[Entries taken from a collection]

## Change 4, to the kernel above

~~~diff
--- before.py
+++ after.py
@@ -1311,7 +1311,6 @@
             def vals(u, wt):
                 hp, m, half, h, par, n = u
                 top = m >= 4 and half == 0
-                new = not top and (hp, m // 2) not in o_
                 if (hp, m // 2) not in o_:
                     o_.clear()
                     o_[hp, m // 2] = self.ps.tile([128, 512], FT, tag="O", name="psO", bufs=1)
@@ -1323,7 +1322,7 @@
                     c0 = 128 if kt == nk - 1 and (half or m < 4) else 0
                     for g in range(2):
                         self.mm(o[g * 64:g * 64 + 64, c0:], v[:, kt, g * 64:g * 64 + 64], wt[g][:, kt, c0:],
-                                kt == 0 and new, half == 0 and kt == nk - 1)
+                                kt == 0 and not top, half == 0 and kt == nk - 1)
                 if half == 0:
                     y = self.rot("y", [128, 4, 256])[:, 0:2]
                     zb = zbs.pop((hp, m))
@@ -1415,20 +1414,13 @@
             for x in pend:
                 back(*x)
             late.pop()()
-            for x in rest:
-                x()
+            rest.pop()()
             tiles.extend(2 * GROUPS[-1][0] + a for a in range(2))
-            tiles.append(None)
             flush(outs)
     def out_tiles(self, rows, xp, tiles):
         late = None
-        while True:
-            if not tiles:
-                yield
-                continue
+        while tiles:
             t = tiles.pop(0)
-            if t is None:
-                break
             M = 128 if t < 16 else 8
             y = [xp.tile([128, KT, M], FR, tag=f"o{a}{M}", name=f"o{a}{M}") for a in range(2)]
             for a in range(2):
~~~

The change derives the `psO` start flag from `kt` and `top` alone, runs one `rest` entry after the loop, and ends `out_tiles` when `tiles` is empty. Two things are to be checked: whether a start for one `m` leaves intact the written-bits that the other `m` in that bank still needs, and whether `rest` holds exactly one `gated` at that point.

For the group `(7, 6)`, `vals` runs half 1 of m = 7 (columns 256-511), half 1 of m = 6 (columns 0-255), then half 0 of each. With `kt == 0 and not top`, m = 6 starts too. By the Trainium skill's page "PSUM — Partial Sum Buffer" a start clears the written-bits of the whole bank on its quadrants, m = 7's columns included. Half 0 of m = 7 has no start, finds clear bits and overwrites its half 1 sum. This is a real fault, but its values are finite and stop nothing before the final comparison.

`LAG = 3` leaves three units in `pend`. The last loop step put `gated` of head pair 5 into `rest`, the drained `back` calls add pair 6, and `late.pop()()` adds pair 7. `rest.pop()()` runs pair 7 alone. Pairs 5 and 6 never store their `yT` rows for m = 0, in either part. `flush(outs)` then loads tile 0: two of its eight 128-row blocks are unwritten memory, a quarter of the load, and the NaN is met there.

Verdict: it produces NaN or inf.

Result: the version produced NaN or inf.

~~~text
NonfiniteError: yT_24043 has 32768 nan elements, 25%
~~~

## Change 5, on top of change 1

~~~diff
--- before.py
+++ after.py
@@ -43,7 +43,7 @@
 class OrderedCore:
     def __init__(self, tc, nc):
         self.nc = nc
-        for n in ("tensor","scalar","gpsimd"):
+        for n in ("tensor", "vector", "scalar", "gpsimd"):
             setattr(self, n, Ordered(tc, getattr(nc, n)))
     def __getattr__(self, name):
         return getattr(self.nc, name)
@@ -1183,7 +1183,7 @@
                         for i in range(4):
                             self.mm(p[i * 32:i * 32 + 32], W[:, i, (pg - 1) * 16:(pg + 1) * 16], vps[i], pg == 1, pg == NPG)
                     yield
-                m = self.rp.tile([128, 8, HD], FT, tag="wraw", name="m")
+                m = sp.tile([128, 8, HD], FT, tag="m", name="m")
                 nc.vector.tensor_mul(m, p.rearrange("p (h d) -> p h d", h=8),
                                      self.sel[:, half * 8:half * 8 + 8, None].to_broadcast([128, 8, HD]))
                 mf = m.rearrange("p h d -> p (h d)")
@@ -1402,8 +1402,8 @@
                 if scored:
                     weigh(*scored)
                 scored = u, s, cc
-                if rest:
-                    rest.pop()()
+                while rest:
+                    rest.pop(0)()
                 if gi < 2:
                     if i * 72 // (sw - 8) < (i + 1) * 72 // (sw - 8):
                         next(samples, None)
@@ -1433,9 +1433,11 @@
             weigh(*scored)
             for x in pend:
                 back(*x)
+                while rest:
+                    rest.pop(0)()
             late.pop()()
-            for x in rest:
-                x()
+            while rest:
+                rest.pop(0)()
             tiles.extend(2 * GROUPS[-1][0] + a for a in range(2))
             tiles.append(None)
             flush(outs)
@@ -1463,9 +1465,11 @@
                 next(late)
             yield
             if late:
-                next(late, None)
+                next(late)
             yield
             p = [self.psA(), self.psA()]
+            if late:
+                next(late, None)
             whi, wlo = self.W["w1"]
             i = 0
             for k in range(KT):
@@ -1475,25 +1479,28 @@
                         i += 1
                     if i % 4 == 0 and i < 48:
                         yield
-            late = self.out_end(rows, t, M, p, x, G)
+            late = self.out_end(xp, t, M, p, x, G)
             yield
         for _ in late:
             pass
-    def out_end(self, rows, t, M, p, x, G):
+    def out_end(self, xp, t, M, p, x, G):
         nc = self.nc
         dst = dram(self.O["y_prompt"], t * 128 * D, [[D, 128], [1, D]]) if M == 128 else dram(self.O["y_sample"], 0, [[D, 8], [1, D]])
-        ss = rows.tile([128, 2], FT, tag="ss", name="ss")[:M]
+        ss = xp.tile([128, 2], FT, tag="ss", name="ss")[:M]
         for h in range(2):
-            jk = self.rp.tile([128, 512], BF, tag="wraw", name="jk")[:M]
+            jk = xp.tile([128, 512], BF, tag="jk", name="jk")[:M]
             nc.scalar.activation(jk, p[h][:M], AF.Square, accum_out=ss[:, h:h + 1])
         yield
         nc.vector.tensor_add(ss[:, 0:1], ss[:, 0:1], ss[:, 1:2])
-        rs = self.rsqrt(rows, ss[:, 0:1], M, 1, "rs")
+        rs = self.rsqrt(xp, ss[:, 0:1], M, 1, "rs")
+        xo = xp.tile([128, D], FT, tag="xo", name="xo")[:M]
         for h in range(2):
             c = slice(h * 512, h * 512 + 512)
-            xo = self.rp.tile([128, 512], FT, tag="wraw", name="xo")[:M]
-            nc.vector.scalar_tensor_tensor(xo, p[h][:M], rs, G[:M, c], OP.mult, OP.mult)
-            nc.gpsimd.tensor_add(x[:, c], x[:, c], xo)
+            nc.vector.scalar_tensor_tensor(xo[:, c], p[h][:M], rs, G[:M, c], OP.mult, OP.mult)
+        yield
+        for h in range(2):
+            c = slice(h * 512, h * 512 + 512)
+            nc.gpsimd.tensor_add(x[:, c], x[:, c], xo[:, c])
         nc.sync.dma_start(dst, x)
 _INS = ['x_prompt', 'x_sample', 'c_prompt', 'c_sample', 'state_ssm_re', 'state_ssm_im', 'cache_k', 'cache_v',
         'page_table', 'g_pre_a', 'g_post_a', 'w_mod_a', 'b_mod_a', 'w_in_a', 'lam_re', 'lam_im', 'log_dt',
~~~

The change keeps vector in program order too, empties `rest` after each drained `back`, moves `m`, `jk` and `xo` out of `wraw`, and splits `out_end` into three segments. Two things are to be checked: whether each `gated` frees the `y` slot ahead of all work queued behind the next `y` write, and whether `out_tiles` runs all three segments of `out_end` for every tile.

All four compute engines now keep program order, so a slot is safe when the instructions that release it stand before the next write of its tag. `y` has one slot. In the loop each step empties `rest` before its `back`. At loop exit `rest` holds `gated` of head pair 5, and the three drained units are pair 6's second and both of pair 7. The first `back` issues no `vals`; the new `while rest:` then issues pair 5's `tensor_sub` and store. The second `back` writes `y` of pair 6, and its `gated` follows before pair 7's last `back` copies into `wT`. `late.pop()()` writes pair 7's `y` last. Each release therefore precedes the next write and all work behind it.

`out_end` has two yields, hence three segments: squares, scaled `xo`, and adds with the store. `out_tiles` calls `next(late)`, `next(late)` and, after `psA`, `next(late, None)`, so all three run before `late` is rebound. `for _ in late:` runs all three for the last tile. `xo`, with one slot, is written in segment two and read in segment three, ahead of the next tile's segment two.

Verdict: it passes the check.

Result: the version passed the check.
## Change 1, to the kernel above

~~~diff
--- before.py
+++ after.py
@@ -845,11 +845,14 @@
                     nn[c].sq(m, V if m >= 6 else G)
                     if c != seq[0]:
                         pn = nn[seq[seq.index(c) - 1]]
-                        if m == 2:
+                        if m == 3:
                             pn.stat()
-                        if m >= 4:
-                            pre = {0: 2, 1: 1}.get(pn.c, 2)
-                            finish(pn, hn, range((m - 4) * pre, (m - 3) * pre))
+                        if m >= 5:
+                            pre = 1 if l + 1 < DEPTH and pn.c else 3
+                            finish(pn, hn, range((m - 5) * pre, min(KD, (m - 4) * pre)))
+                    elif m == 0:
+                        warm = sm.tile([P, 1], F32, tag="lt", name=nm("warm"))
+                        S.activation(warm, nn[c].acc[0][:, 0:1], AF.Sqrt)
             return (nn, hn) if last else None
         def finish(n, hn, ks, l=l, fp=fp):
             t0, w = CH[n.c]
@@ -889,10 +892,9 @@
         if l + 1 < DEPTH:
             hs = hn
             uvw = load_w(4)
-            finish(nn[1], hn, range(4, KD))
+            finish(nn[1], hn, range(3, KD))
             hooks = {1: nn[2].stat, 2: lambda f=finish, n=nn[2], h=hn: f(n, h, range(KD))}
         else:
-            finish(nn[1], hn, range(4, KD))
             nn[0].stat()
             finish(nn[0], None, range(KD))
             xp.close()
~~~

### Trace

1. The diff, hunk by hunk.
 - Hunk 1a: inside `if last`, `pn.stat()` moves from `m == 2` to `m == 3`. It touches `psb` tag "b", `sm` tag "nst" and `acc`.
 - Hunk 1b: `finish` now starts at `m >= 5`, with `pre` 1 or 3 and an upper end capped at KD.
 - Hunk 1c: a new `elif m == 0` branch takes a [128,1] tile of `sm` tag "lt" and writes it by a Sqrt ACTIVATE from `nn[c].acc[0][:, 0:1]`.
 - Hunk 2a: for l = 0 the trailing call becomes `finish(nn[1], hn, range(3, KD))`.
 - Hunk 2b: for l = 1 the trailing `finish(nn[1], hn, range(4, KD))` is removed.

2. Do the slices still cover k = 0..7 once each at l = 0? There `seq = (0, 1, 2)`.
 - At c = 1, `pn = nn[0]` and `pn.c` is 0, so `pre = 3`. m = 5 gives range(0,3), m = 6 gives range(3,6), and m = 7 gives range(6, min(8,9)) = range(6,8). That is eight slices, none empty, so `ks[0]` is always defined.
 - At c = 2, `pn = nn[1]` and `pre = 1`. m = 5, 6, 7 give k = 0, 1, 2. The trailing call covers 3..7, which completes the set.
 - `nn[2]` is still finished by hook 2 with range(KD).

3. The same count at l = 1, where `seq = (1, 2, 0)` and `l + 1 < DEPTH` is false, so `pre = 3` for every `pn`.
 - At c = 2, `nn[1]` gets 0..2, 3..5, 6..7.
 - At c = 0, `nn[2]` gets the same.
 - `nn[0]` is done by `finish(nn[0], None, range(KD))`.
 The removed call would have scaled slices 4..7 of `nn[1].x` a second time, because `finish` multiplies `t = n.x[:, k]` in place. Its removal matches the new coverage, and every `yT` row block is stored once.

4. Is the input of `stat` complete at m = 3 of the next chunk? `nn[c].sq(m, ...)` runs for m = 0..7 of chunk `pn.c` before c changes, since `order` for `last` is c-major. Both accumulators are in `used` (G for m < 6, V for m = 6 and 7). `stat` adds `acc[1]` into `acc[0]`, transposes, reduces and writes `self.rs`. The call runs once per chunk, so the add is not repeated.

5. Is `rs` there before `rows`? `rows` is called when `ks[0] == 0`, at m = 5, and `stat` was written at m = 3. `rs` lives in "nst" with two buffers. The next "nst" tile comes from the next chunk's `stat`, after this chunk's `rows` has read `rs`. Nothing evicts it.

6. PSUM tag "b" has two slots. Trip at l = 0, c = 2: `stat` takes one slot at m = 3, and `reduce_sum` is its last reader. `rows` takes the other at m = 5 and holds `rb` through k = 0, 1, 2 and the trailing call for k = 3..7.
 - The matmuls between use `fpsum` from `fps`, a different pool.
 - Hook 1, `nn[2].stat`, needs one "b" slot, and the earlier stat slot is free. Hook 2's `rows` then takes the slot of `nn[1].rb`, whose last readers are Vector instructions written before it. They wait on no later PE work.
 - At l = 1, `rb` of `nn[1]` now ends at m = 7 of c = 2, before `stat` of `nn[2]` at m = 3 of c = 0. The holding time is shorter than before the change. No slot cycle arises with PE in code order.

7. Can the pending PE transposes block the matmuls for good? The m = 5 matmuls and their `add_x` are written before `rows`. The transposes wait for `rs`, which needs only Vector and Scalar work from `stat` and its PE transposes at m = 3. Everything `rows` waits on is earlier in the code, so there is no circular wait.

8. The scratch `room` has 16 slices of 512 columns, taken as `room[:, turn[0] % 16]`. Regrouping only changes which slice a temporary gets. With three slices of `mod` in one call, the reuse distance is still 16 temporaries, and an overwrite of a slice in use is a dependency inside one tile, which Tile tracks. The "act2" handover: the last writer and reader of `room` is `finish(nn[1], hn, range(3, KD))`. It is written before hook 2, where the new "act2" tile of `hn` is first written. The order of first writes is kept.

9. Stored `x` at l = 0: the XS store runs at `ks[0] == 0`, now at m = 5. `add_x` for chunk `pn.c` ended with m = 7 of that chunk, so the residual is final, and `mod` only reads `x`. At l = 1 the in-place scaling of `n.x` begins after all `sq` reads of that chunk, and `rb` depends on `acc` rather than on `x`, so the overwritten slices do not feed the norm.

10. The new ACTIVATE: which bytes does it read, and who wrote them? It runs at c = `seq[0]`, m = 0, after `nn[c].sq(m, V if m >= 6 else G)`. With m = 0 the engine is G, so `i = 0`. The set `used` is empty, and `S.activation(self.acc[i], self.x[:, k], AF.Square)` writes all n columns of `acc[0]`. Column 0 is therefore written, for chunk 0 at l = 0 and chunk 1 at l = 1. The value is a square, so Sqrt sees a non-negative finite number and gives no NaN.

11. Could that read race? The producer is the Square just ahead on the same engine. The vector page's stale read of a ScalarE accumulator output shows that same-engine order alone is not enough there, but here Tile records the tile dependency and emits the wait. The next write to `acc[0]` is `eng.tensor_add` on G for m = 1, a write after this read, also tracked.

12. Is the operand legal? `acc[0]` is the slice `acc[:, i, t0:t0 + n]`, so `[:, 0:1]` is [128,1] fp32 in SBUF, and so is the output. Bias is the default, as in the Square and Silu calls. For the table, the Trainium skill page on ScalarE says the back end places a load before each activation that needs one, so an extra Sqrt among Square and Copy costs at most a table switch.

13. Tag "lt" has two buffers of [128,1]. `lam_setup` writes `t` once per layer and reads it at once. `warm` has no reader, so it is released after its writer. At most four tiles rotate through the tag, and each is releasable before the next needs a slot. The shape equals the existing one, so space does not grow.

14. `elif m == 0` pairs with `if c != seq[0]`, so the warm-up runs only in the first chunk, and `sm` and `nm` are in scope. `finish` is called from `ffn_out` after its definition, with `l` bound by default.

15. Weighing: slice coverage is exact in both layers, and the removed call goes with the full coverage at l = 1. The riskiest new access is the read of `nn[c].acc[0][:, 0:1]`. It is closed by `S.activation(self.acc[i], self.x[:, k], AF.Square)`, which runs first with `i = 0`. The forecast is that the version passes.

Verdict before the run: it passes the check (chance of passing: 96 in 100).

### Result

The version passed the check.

- What you have to do
Which lines in the records above contain the string "rearrange"? Copy each one.

- Written answer
                 nc.vector.tensor_mul(m, p.rearrange("p (h d) -> p h d", h=8),
                 mf = m.rearrange("p h d -> p (h d)")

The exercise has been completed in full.